**SUPPLIED DATA:**
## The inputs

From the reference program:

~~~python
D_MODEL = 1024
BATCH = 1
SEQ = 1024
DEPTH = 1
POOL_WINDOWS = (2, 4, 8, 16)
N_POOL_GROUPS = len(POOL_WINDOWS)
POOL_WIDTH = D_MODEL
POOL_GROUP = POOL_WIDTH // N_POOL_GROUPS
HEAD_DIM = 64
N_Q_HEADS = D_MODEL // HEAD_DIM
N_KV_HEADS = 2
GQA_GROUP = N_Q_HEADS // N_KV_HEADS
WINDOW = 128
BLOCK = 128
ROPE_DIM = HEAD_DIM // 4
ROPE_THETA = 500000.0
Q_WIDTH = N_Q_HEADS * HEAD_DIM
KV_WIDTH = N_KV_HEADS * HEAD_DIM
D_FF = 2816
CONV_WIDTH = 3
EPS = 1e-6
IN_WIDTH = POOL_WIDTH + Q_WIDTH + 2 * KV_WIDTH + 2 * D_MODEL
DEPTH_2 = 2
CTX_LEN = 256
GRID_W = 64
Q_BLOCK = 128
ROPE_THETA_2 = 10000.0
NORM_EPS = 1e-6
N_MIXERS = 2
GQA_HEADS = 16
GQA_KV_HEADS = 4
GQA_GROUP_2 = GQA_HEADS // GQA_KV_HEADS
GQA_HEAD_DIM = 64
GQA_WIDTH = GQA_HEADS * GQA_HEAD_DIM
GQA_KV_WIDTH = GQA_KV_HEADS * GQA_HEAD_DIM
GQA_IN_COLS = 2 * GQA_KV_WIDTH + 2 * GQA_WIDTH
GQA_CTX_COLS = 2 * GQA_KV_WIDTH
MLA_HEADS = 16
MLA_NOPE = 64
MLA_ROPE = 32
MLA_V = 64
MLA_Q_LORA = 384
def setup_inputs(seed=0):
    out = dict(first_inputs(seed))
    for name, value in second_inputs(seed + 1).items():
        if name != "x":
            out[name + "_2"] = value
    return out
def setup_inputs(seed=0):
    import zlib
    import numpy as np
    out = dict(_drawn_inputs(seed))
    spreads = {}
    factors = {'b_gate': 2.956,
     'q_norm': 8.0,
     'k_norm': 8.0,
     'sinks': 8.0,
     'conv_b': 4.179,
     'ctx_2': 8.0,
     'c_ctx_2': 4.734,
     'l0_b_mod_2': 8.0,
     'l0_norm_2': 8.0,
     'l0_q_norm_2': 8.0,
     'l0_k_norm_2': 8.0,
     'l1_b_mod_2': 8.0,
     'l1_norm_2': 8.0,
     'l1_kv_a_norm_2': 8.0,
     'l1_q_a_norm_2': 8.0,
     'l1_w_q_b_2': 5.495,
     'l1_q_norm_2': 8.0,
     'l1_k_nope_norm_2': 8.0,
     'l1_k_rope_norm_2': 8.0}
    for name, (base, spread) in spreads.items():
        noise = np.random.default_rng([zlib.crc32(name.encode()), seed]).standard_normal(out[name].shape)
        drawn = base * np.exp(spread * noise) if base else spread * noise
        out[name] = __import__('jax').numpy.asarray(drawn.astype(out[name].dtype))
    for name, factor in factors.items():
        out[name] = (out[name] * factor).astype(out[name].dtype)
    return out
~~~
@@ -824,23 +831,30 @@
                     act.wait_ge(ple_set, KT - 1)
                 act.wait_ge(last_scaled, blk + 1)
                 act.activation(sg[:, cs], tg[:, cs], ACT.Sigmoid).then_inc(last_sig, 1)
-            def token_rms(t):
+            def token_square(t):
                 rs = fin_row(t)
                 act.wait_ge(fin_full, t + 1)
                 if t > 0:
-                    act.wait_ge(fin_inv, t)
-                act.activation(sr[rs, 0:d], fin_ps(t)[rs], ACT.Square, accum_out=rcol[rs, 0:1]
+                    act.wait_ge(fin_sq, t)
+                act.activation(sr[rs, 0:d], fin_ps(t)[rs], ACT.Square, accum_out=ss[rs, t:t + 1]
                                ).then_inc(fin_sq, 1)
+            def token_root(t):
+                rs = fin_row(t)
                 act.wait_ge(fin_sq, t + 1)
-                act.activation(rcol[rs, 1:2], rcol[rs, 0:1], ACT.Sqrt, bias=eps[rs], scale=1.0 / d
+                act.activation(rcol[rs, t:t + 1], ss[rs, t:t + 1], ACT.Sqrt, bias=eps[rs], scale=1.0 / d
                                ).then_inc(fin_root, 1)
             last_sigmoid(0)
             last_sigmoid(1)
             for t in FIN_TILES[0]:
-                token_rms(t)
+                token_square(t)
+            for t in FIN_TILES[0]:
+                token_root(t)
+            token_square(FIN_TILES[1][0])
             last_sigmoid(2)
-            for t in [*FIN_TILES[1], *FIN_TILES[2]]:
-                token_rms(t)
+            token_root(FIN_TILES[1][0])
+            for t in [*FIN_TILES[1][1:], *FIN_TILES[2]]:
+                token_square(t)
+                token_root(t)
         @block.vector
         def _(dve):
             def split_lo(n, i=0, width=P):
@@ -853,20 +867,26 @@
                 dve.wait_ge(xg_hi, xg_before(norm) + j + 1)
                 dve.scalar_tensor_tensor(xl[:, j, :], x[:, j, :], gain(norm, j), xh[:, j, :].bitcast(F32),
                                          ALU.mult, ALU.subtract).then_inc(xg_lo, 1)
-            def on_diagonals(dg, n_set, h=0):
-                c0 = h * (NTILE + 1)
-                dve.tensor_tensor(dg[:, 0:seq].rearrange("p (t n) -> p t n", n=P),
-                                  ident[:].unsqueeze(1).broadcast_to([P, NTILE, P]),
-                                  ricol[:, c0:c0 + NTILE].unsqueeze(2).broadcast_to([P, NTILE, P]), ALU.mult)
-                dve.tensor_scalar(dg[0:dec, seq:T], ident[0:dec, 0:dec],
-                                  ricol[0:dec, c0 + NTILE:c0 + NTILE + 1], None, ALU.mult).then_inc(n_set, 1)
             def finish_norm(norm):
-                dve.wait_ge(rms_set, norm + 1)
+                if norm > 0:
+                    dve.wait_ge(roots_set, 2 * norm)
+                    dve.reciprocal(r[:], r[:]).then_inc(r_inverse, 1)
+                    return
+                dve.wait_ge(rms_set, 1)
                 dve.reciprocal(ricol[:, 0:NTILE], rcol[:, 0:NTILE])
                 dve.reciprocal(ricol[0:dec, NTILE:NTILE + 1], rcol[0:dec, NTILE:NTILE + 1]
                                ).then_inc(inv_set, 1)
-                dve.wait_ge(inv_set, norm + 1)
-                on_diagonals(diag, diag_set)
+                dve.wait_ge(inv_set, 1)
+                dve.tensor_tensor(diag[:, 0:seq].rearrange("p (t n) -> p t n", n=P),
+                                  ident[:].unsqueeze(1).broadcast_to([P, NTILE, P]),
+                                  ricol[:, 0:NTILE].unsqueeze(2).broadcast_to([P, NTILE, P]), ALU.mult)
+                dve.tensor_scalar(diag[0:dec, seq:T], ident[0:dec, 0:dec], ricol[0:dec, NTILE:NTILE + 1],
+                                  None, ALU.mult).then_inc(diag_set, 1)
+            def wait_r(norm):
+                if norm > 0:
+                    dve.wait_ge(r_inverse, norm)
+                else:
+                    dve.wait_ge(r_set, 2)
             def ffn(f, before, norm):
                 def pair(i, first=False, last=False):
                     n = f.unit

**GOAL OF THE EXERCISE:**
Extract each entry in full and write it down exactly.

**OUTPUT:**
## The inputs

From the reference program:

~~~python
D_MODEL = 1024
BATCH = 1
SEQ = 1024
DEPTH = 1
POOL_WINDOWS = (2, 4, 8, 16)
N_POOL_GROUPS = len(POOL_WINDOWS)
POOL_WIDTH = D_MODEL
POOL_GROUP = POOL_WIDTH // N_POOL_GROUPS
HEAD_DIM = 64
N_Q_HEADS = D_MODEL // HEAD_DIM
N_KV_HEADS = 2
GQA_GROUP = N_Q_HEADS // N_KV_HEADS
WINDOW = 128
BLOCK = 128
ROPE_DIM = HEAD_DIM // 4
ROPE_THETA = 500000.0
Q_WIDTH = N_Q_HEADS * HEAD_DIM
KV_WIDTH = N_KV_HEADS * HEAD_DIM
D_FF = 2816
CONV_WIDTH = 3
EPS = 1e-6
IN_WIDTH = POOL_WIDTH + Q_WIDTH + 2 * KV_WIDTH + 2 * D_MODEL
DEPTH_2 = 2
CTX_LEN = 256
GRID_W = 64
Q_BLOCK = 128
ROPE_THETA_2 = 10000.0
NORM_EPS = 1e-6
N_MIXERS = 2
GQA_HEADS = 16
GQA_KV_HEADS = 4
GQA_GROUP_2 = GQA_HEADS // GQA_KV_HEADS
GQA_HEAD_DIM = 64
GQA_WIDTH = GQA_HEADS * GQA_HEAD_DIM
GQA_KV_WIDTH = GQA_KV_HEADS * GQA_HEAD_DIM
GQA_IN_COLS = 2 * GQA_KV_WIDTH + 2 * GQA_WIDTH
GQA_CTX_COLS = 2 * GQA_KV_WIDTH
MLA_HEADS = 16
MLA_NOPE = 64
MLA_ROPE = 32
MLA_V = 64
MLA_Q_LORA = 384
def setup_inputs(seed=0):
    out = dict(first_inputs(seed))
    for name, value in second_inputs(seed + 1).items():
        if name != "x":
            out[name + "_2"] = value
    return out
def setup_inputs(seed=0):
    import zlib
    import numpy as np
    out = dict(_drawn_inputs(seed))
    spreads = {}
    factors = {'b_gate': 2.956,
     'q_norm': 8.0,
     'k_norm': 8.0,
     'sinks': 8.0,
     'conv_b': 4.179,
     'ctx_2': 8.0,
     'c_ctx_2': 4.734,
     'l0_b_mod_2': 8.0,
     'l0_norm_2': 8.0,
     'l0_q_norm_2': 8.0,
     'l0_k_norm_2': 8.0,
     'l1_b_mod_2': 8.0,
     'l1_norm_2': 8.0,
     'l1_kv_a_norm_2': 8.0,
     'l1_q_a_norm_2': 8.0,
     'l1_w_q_b_2': 5.495,
     'l1_q_norm_2': 8.0,
     'l1_k_nope_norm_2': 8.0,
     'l1_k_rope_norm_2': 8.0}
    for name, (base, spread) in spreads.items():
        noise = np.random.default_rng([zlib.crc32(name.encode()), seed]).standard_normal(out[name].shape)
        drawn = base * np.exp(spread * noise) if base else spread * noise
        out[name] = __import__('jax').numpy.asarray(drawn.astype(out[name].dtype))
    for name, factor in factors.items():
        out[name] = (out[name] * factor).astype(out[name].dtype)
    return out
~~~
@@ -824,23 +831,30 @@
                     act.wait_ge(ple_set, KT - 1)
                 act.wait_ge(last_scaled, blk + 1)
                 act.activation(sg[:, cs], tg[:, cs], ACT.Sigmoid).then_inc(last_sig, 1)
-            def token_rms(t):
+            def token_square(t):
                 rs = fin_row(t)
                 act.wait_ge(fin_full, t + 1)
                 if t > 0:
-                    act.wait_ge(fin_inv, t)
-                act.activation(sr[rs, 0:d], fin_ps(t)[rs], ACT.Square, accum_out=rcol[rs, 0:1]
+                    act.wait_ge(fin_sq, t)
+                act.activation(sr[rs, 0:d], fin_ps(t)[rs], ACT.Square, accum_out=ss[rs, t:t + 1]
                                ).then_inc(fin_sq, 1)
+            def token_root(t):
+                rs = fin_row(t)
                 act.wait_ge(fin_sq, t + 1)
-                act.activation(rcol[rs, 1:2], rcol[rs, 0:1], ACT.Sqrt, bias=eps[rs], scale=1.0 / d
+                act.activation(rcol[rs, t:t + 1], ss[rs, t:t + 1], ACT.Sqrt, bias=eps[rs], scale=1.0 / d
                                ).then_inc(fin_root, 1)
             last_sigmoid(0)
             last_sigmoid(1)
             for t in FIN_TILES[0]:
-                token_rms(t)
+                token_square(t)
+            for t in FIN_TILES[0]:
+                token_root(t)
+            token_square(FIN_TILES[1][0])
             last_sigmoid(2)
-            for t in [*FIN_TILES[1], *FIN_TILES[2]]:
-                token_rms(t)
+            token_root(FIN_TILES[1][0])
+            for t in [*FIN_TILES[1][1:], *FIN_TILES[2]]:
+                token_square(t)
+                token_root(t)
         @block.vector
         def _(dve):
             def split_lo(n, i=0, width=P):
@@ -853,20 +867,26 @@
                 dve.wait_ge(xg_hi, xg_before(norm) + j + 1)
                 dve.scalar_tensor_tensor(xl[:, j, :], x[:, j, :], gain(norm, j), xh[:, j, :].bitcast(F32),
                                          ALU.mult, ALU.subtract).then_inc(xg_lo, 1)
-            def on_diagonals(dg, n_set, h=0):
-                c0 = h * (NTILE + 1)
-                dve.tensor_tensor(dg[:, 0:seq].rearrange("p (t n) -> p t n", n=P),
-                                  ident[:].unsqueeze(1).broadcast_to([P, NTILE, P]),
-                                  ricol[:, c0:c0 + NTILE].unsqueeze(2).broadcast_to([P, NTILE, P]), ALU.mult)
-                dve.tensor_scalar(dg[0:dec, seq:T], ident[0:dec, 0:dec],
-                                  ricol[0:dec, c0 + NTILE:c0 + NTILE + 1], None, ALU.mult).then_inc(n_set, 1)
             def finish_norm(norm):
-                dve.wait_ge(rms_set, norm + 1)
+                if norm > 0:
+                    dve.wait_ge(roots_set, 2 * norm)
+                    dve.reciprocal(r[:], r[:]).then_inc(r_inverse, 1)
+                    return
+                dve.wait_ge(rms_set, 1)
                 dve.reciprocal(ricol[:, 0:NTILE], rcol[:, 0:NTILE])
                 dve.reciprocal(ricol[0:dec, NTILE:NTILE + 1], rcol[0:dec, NTILE:NTILE + 1]
                                ).then_inc(inv_set, 1)
-                dve.wait_ge(inv_set, norm + 1)
-                on_diagonals(diag, diag_set)
+                dve.wait_ge(inv_set, 1)
+                dve.tensor_tensor(diag[:, 0:seq].rearrange("p (t n) -> p t n", n=P),
+                                  ident[:].unsqueeze(1).broadcast_to([P, NTILE, P]),
+                                  ricol[:, 0:NTILE].unsqueeze(2).broadcast_to([P, NTILE, P]), ALU.mult)
+                dve.tensor_scalar(diag[0:dec, seq:T], ident[0:dec, 0:dec], ricol[0:dec, NTILE:NTILE + 1],
+                                  None, ALU.mult).then_inc(diag_set, 1)
+            def wait_r(norm):
+                if norm > 0:
+                    dve.wait_ge(r_inverse, norm)
+                else:
+                    dve.wait_ge(r_set, 2)
             def ffn(f, before, norm):
                 def pair(i, first=False, last=False):
                     n = f.unit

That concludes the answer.